[Dataset items]
——
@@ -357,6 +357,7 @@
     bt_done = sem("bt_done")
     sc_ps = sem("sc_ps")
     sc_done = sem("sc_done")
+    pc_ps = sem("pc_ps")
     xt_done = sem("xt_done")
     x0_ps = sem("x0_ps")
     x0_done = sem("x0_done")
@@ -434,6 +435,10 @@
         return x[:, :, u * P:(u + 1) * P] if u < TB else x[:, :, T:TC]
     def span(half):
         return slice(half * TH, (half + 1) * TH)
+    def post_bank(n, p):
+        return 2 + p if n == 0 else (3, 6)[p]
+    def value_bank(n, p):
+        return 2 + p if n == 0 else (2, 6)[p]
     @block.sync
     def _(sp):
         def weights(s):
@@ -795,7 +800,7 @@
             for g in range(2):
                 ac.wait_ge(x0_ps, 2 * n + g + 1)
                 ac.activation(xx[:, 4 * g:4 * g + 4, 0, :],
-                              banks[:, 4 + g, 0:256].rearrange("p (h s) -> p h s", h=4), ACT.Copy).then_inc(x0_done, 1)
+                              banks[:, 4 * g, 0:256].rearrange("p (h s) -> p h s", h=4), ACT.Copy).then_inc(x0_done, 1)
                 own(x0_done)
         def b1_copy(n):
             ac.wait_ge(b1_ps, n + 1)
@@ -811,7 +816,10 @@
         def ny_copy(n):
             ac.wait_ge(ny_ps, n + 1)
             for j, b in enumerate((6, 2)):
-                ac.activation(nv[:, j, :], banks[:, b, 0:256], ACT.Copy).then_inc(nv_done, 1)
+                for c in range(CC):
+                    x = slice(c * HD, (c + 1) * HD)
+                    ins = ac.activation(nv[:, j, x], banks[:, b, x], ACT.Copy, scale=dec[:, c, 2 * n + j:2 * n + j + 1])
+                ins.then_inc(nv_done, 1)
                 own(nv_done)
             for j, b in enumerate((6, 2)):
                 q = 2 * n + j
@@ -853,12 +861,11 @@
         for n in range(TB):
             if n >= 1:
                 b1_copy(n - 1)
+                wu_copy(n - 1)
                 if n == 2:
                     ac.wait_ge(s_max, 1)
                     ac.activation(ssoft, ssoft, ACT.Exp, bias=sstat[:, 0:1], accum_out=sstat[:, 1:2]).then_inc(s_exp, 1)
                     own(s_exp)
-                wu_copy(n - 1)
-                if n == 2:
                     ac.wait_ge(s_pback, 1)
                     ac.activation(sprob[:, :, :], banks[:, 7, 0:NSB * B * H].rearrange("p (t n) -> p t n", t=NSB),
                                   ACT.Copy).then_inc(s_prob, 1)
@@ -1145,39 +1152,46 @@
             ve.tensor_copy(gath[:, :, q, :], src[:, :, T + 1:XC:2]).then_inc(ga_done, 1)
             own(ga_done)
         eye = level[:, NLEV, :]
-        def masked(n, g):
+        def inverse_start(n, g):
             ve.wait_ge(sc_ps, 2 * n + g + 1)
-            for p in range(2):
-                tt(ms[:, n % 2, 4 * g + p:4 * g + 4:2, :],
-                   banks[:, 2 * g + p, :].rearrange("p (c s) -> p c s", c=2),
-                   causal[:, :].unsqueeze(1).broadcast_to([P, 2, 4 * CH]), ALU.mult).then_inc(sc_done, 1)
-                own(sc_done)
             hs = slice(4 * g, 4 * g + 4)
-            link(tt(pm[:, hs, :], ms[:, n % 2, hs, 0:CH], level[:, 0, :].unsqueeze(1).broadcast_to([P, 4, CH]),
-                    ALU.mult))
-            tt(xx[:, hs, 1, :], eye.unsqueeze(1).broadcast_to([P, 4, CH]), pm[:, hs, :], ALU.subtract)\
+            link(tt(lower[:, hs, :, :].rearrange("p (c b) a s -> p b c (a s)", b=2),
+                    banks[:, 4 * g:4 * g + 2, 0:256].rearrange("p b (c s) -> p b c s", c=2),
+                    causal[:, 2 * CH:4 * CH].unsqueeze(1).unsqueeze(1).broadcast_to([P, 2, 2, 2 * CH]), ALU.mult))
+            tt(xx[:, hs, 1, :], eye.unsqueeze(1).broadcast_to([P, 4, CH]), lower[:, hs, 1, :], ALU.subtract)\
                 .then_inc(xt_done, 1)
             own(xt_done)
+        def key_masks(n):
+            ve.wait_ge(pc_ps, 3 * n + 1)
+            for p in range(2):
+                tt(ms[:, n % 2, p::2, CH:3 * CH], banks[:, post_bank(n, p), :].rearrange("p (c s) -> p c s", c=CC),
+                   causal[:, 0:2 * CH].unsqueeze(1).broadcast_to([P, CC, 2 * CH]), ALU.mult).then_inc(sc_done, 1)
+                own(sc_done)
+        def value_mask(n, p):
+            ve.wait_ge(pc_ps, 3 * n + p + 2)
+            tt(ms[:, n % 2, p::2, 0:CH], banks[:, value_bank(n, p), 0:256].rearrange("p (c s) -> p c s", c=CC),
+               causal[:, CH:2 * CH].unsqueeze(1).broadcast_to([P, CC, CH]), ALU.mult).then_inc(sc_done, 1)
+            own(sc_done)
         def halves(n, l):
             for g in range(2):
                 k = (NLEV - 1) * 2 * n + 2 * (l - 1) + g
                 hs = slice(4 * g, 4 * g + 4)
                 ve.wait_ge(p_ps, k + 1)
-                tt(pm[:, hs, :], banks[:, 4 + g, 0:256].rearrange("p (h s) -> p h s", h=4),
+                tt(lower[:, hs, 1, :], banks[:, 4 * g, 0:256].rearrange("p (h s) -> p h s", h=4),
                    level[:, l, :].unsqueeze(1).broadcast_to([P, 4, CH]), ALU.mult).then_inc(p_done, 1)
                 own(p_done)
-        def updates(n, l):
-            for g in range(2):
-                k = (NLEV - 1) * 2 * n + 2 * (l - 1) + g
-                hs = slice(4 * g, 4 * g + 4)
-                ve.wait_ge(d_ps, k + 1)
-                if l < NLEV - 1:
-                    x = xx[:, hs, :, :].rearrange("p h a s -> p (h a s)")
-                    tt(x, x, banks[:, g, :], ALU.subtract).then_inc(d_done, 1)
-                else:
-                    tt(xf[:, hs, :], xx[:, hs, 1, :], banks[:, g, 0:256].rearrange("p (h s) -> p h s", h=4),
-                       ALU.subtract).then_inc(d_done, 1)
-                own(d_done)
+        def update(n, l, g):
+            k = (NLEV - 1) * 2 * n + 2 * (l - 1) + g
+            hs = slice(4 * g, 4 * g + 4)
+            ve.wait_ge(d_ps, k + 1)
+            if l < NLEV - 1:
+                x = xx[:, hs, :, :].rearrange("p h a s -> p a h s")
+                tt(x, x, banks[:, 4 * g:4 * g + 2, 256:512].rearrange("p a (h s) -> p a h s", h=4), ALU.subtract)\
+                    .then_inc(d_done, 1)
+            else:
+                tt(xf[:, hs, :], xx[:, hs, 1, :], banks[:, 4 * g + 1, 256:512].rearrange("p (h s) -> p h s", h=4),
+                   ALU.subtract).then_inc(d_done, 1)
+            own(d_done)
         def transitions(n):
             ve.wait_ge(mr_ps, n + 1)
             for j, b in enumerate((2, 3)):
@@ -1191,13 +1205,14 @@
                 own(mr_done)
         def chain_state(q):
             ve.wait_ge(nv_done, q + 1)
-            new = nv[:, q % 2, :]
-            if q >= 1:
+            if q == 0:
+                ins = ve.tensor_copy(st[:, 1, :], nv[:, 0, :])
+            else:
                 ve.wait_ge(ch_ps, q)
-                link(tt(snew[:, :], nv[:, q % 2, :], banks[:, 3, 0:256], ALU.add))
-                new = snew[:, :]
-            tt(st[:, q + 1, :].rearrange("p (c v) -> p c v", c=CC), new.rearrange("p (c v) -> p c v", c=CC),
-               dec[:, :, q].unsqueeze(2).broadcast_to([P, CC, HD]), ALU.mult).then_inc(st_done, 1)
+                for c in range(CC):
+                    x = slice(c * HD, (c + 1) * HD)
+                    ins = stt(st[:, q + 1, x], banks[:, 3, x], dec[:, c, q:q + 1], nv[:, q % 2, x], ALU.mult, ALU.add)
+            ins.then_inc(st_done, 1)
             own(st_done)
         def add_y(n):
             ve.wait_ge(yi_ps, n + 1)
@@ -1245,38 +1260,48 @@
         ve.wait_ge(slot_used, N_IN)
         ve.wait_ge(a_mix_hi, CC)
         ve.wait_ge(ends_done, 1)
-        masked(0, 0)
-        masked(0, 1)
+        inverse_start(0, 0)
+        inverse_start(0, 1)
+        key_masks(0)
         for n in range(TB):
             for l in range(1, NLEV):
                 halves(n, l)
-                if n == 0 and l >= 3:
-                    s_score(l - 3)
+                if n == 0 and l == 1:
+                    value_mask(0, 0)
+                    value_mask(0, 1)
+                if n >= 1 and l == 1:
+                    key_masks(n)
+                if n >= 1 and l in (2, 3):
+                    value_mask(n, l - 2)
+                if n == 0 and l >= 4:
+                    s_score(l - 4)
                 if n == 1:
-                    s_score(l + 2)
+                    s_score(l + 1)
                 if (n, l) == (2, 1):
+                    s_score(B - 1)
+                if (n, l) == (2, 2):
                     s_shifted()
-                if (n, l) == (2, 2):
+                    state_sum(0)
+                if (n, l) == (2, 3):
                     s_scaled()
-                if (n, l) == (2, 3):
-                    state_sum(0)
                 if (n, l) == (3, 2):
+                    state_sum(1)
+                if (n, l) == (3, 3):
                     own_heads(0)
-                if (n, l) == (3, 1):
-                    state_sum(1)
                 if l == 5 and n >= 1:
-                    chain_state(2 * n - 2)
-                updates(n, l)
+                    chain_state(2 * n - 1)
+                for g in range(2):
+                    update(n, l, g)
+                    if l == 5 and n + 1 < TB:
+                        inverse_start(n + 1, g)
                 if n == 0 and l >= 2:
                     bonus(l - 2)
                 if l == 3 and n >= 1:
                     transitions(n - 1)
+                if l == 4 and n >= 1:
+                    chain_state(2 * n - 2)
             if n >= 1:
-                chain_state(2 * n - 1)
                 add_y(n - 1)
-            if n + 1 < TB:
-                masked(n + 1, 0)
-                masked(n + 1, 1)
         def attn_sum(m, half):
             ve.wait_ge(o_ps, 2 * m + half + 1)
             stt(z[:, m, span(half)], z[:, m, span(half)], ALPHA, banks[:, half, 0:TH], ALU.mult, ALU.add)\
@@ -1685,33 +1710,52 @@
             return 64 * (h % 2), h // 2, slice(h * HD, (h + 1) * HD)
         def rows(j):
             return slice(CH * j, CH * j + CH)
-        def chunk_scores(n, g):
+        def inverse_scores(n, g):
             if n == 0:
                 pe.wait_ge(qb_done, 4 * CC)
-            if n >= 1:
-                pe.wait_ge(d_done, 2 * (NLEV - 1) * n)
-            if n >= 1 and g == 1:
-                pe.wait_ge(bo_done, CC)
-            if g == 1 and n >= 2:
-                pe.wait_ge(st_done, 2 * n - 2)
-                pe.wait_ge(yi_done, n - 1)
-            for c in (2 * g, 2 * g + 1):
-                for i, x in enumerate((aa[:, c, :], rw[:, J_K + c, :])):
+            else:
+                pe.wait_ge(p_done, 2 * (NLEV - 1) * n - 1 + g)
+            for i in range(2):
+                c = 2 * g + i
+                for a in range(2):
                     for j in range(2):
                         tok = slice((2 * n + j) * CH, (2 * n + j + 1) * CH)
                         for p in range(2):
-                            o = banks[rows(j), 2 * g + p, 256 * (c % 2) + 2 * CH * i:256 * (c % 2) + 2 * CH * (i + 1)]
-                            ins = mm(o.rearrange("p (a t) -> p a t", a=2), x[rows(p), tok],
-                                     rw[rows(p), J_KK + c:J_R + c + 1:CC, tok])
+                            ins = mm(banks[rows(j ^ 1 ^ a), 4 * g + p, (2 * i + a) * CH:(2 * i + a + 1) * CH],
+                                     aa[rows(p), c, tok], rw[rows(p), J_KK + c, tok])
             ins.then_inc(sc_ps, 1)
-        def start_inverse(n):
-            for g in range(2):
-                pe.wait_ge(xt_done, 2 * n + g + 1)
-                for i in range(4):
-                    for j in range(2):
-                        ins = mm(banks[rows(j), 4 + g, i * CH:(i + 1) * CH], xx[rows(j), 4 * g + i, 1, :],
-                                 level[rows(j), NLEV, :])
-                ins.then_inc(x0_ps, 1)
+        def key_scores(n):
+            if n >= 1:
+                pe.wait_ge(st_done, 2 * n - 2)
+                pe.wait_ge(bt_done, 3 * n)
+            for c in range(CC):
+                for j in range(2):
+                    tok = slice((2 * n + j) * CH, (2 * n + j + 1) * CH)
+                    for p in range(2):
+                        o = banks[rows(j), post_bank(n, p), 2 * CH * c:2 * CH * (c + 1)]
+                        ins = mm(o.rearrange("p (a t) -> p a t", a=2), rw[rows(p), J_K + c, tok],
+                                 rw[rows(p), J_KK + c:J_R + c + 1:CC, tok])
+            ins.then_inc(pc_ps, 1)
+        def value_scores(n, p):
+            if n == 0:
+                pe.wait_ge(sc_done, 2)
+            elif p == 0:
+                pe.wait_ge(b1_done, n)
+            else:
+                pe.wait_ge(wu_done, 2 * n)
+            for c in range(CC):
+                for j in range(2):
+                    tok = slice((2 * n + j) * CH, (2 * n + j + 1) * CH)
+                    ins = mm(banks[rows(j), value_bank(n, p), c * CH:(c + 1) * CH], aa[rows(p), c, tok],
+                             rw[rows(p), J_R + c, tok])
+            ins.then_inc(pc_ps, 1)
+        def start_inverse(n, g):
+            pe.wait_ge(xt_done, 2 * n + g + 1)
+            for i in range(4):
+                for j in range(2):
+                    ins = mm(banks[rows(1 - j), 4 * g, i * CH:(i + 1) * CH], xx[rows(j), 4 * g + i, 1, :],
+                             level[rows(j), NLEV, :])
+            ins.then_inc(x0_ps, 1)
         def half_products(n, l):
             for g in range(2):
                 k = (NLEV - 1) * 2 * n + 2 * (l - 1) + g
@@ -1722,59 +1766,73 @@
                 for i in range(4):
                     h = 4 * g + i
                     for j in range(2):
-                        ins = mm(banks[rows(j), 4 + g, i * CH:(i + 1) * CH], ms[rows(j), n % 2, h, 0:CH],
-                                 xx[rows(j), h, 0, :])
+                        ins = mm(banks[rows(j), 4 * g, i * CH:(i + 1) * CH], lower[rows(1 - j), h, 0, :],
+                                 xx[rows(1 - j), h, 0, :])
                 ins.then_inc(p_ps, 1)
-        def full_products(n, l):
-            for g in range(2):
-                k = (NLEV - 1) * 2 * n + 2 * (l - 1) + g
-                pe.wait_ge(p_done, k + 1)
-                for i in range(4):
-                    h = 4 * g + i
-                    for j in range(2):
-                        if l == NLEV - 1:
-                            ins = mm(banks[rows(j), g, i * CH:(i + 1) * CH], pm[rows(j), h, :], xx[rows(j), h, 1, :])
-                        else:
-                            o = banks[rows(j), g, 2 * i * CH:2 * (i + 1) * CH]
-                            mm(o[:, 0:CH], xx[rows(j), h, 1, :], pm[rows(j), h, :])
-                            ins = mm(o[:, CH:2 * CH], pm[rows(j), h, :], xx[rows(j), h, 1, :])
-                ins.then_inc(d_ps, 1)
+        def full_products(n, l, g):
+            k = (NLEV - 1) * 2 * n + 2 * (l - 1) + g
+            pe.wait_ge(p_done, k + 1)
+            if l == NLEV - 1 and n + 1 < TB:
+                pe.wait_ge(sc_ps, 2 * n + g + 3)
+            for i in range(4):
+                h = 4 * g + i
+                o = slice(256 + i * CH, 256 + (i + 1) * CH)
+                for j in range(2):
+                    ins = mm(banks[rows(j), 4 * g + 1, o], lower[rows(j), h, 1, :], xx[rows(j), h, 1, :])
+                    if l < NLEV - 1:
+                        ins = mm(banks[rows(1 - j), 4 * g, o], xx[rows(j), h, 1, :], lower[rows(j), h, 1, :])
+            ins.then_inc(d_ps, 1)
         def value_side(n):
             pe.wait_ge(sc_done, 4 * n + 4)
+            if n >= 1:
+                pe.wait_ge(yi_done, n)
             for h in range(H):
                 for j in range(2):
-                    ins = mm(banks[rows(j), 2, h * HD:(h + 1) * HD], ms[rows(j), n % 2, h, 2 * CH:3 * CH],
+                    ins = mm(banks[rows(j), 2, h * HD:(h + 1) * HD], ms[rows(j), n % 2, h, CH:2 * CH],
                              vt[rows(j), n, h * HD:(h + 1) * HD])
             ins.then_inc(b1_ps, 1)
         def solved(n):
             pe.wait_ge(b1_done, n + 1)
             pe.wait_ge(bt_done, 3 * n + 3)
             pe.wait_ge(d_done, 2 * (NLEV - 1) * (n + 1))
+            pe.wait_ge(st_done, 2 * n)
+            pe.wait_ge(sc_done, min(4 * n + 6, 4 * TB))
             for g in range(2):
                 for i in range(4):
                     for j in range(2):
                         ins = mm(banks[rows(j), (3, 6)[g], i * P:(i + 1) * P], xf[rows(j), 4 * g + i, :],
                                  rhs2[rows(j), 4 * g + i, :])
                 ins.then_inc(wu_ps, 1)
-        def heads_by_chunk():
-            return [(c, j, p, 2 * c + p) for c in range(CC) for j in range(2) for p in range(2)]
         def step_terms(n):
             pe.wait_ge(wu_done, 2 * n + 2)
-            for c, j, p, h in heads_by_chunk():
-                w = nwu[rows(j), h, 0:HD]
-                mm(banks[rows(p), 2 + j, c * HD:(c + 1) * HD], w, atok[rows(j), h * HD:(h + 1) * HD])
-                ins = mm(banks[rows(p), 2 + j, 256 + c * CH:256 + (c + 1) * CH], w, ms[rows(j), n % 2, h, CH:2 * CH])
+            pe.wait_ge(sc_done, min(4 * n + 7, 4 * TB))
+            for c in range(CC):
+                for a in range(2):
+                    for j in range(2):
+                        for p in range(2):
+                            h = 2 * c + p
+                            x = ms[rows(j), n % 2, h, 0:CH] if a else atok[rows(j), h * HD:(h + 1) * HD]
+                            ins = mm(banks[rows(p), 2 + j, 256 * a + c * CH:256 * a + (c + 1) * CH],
——
ABOUT THIS TASK
Could you restate, word for word, every line from the one containing "ins.then_inc(b1_ps, 1)" through the last line of the records above, and nothing more?

SOLUTION TO THIS PROBLEM
             ins.then_inc(b1_ps, 1)
         def solved(n):
             pe.wait_ge(b1_done, n + 1)
             pe.wait_ge(bt_done, 3 * n + 3)
             pe.wait_ge(d_done, 2 * (NLEV - 1) * (n + 1))
+            pe.wait_ge(st_done, 2 * n)
+            pe.wait_ge(sc_done, min(4 * n + 6, 4 * TB))
             for g in range(2):
                 for i in range(4):
                     for j in range(2):
                         ins = mm(banks[rows(j), (3, 6)[g], i * P:(i + 1) * P], xf[rows(j), 4 * g + i, :],
                                  rhs2[rows(j), 4 * g + i, :])
                 ins.then_inc(wu_ps, 1)
-        def heads_by_chunk():
-            return [(c, j, p, 2 * c + p) for c in range(CC) for j in range(2) for p in range(2)]
         def step_terms(n):
             pe.wait_ge(wu_done, 2 * n + 2)
-            for c, j, p, h in heads_by_chunk():
-                w = nwu[rows(j), h, 0:HD]
-                mm(banks[rows(p), 2 + j, c * HD:(c + 1) * HD], w, atok[rows(j), h * HD:(h + 1) * HD])
-                ins = mm(banks[rows(p), 2 + j, 256 + c * CH:256 + (c + 1) * CH], w, ms[rows(j), n % 2, h, CH:2 * CH])
+            pe.wait_ge(sc_done, min(4 * n + 7, 4 * TB))
+            for c in range(CC):
+                for a in range(2):
+                    for j in range(2):
+                        for p in range(2):
+                            h = 2 * c + p
+                            x = ms[rows(j), n % 2, h, 0:CH] if a else atok[rows(j), h * HD:(h + 1) * HD]
+                            ins = mm(banks[rows(p), 2 + j, 256 * a + c * CH:256 * a + (c + 1) * CH],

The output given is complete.